#### What you have to do
Work through the lines below and count those holding "products"; reply with the number only.
□ □ □
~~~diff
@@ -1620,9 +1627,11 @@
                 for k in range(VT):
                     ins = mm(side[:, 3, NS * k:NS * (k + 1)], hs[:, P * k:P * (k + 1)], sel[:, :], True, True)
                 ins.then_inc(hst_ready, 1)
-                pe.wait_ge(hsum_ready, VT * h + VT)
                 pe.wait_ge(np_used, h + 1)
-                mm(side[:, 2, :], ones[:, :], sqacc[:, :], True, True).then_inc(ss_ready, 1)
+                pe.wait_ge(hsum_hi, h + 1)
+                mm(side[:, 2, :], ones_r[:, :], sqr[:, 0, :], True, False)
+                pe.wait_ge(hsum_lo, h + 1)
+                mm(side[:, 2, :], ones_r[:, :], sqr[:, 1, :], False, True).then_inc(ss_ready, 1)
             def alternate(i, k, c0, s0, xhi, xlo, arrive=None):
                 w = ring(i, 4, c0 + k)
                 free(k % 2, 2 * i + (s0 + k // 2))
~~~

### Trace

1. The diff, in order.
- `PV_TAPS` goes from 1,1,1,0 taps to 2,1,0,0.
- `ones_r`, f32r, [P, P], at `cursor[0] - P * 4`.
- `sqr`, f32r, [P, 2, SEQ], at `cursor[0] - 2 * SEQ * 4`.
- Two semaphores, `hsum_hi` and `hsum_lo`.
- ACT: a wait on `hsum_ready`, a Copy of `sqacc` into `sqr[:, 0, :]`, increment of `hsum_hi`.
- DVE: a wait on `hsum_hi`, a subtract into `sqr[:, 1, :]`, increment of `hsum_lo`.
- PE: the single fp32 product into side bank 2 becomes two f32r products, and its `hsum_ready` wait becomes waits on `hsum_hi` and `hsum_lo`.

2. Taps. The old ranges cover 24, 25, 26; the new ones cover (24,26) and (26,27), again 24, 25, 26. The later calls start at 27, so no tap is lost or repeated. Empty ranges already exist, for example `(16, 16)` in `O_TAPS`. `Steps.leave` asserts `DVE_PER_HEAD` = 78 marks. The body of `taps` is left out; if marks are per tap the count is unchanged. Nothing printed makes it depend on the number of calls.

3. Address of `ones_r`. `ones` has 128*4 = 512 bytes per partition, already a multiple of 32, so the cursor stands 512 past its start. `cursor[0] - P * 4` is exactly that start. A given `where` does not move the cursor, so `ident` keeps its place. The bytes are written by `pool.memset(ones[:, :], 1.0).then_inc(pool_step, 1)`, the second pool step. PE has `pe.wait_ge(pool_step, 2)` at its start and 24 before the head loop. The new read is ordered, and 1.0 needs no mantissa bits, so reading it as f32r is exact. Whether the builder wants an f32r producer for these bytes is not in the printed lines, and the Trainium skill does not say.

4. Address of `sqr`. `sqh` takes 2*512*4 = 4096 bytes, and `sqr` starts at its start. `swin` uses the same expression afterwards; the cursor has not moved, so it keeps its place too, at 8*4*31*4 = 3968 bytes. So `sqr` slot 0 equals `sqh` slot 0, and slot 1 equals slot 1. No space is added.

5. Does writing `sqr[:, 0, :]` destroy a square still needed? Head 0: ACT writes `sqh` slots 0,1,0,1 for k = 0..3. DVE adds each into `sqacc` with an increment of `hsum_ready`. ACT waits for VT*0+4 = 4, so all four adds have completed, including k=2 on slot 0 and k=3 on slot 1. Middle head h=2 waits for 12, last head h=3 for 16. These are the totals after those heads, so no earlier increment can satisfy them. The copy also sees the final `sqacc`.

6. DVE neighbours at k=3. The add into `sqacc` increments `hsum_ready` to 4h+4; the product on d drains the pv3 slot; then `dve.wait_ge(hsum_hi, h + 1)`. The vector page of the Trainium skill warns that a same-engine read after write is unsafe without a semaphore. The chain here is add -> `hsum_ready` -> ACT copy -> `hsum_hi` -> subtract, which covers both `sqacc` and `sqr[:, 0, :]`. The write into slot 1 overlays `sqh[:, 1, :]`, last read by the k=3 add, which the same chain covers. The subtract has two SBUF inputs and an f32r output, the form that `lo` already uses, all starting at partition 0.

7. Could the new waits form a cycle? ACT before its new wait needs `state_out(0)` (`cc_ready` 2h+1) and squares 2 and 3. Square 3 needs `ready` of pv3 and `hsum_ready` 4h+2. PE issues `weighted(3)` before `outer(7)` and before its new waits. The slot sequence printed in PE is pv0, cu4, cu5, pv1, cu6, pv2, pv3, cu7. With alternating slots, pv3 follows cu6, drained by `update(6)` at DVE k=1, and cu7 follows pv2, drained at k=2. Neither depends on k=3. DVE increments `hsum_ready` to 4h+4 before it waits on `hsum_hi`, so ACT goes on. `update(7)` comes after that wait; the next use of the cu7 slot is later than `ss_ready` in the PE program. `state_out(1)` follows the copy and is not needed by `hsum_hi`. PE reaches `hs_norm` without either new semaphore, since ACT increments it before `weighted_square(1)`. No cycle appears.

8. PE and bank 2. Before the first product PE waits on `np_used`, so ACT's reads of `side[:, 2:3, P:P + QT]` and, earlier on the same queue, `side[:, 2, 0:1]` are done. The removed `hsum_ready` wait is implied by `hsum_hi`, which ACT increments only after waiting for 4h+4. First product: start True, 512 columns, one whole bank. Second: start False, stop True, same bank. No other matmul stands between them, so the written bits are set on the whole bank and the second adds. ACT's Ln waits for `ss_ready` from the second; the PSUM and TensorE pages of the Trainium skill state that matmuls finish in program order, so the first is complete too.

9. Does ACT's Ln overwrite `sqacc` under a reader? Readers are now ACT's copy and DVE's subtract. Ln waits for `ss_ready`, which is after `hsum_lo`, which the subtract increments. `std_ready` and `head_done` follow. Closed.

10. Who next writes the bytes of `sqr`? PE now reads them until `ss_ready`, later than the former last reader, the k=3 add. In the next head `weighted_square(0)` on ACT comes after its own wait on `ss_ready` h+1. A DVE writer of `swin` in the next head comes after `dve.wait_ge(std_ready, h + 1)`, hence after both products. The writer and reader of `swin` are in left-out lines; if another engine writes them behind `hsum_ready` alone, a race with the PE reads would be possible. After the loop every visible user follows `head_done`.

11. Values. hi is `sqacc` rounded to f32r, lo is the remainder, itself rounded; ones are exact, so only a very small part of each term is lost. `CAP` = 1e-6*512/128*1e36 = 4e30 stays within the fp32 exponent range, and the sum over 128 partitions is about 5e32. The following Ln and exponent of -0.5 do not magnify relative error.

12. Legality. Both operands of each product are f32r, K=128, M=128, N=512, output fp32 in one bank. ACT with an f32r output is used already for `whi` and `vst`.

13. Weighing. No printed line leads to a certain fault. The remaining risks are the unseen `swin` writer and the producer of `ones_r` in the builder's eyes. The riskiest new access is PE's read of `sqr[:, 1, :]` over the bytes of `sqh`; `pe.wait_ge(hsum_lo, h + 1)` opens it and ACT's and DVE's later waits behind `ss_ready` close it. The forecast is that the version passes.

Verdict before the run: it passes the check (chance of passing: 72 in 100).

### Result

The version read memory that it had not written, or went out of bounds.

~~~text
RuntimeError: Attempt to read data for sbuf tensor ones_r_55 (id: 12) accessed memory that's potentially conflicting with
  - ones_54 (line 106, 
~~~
□ □ □
#### Answer box
2